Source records
........

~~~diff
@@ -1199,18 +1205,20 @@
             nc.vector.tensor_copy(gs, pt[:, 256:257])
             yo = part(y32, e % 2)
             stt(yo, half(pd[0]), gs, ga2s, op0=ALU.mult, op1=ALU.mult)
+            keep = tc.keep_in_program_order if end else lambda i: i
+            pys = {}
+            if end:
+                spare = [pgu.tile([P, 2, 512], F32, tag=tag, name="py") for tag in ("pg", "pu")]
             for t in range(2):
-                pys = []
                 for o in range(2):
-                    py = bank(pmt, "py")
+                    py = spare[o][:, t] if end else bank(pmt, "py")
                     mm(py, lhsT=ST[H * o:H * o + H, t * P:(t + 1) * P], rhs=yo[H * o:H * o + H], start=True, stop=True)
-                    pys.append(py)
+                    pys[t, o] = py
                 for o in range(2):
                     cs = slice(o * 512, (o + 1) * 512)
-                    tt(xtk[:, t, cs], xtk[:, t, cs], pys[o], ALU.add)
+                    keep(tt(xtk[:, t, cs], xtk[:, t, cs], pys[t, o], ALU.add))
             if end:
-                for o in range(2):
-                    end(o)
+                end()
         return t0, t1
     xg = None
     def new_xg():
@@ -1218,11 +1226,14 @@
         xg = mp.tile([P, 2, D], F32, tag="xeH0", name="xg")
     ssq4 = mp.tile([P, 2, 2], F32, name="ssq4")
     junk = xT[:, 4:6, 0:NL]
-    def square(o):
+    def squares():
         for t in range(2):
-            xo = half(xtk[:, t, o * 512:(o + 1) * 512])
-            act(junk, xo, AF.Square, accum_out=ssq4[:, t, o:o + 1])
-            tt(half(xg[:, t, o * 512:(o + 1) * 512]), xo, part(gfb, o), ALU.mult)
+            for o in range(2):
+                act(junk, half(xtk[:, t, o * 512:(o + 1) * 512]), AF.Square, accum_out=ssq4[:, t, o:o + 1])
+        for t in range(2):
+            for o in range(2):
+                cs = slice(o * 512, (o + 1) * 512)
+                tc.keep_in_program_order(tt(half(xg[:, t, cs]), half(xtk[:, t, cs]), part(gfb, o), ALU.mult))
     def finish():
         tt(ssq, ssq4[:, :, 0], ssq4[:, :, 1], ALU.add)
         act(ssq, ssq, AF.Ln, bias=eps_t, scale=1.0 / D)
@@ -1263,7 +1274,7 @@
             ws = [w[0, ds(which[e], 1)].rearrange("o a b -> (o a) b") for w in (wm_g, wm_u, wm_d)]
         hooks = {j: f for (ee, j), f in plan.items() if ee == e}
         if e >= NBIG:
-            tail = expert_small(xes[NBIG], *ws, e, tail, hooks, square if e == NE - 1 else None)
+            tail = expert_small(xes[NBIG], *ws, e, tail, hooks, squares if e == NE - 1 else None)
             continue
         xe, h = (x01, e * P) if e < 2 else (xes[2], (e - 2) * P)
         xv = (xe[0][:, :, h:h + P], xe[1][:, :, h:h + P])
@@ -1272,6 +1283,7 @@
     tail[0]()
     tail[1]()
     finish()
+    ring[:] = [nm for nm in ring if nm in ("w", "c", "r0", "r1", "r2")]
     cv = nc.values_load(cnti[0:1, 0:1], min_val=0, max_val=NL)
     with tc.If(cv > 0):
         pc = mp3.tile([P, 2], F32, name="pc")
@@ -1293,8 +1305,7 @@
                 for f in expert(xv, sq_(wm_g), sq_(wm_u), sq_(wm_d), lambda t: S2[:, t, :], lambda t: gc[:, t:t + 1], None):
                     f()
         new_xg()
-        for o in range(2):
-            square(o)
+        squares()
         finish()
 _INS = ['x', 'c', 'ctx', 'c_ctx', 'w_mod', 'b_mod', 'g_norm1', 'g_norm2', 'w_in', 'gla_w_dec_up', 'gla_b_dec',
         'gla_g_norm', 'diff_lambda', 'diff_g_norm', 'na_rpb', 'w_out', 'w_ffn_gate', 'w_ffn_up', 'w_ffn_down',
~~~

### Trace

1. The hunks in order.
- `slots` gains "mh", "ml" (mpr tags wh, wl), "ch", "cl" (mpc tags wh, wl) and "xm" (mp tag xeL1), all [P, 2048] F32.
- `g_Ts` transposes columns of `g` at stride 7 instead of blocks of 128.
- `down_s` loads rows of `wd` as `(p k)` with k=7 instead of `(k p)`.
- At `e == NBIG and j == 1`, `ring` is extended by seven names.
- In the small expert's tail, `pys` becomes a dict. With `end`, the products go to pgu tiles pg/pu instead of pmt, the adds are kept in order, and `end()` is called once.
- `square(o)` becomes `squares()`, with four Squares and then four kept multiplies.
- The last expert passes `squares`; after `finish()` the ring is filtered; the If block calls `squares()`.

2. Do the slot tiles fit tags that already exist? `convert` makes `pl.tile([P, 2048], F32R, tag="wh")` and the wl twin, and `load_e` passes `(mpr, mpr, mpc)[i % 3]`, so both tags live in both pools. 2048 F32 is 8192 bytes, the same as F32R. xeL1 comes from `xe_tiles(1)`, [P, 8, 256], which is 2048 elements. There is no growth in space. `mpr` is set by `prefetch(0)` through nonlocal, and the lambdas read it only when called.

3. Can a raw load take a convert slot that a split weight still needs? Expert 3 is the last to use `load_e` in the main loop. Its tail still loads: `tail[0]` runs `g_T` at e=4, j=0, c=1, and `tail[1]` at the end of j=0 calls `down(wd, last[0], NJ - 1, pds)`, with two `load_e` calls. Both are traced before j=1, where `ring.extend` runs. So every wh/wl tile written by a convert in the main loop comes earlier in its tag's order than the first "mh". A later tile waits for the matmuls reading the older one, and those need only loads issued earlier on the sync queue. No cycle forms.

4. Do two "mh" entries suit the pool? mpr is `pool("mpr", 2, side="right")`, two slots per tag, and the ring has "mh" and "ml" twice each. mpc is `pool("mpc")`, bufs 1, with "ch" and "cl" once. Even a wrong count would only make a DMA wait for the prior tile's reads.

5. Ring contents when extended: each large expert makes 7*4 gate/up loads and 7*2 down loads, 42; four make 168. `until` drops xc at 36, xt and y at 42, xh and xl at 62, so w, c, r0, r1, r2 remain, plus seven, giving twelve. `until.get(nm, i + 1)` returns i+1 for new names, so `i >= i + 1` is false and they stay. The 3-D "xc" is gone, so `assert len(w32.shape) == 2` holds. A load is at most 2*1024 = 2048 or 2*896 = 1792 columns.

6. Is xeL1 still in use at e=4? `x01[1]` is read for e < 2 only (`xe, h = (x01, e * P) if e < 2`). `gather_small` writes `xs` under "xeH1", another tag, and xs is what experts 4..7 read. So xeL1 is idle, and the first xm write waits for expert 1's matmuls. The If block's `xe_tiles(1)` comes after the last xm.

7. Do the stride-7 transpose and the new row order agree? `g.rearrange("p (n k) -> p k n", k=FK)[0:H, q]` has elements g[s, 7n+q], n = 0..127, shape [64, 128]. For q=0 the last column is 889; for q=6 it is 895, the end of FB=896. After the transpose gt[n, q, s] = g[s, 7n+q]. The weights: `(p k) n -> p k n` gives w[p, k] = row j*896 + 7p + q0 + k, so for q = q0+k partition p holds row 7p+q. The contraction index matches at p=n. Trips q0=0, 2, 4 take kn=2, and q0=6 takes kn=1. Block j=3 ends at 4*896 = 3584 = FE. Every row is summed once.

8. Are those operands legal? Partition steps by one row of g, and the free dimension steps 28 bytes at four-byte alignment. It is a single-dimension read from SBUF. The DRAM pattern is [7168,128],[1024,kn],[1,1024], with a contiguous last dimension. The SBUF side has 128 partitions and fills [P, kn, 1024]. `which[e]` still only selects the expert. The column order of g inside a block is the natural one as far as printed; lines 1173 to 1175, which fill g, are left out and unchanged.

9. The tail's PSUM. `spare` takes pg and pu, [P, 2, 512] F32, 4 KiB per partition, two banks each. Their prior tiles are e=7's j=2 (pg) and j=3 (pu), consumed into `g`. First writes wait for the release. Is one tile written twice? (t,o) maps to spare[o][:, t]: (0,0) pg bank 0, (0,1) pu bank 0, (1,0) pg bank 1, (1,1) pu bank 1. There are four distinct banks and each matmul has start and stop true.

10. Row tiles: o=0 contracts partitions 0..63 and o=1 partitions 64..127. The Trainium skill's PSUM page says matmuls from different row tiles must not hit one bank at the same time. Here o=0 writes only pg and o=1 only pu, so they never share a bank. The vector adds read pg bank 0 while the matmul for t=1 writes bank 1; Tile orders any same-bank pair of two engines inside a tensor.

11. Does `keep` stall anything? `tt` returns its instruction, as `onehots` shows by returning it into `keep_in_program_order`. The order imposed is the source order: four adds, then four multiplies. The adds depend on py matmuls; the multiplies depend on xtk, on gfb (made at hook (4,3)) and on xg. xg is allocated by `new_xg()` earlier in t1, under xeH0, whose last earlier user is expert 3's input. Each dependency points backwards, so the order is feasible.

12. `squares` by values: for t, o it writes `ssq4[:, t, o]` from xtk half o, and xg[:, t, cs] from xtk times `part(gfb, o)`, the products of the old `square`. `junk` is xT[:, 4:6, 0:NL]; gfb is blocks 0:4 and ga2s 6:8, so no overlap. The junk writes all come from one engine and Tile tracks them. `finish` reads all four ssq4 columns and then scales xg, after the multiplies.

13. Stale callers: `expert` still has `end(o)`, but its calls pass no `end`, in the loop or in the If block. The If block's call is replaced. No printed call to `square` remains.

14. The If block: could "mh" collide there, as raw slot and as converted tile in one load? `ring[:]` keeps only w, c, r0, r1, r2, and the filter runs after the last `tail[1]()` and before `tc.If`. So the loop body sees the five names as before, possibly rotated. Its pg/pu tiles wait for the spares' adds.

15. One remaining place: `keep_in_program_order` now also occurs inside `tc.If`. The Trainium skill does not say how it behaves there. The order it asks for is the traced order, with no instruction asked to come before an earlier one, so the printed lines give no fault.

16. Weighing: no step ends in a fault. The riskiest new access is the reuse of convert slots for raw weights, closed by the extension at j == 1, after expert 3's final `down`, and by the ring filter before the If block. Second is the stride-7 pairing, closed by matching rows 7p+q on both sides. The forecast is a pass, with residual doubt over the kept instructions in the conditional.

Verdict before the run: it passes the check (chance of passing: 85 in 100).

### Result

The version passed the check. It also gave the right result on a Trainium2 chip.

........

To do
If a line above includes the string "right", pick it out.

Problem solution
4. Do two "mh" entries suit the pool? mpr is `pool("mpr", 2, side="right")`, two slots per tag, and the ring has "mh" and "ml" twice each. mpc is `pool("mpc")`, bufs 1, with "ch" and "cl" once. Even a wrong count would only make a DMA wait for the prior tile's reads.
The version passed the check. It also gave the right result on a Trainium2 chip.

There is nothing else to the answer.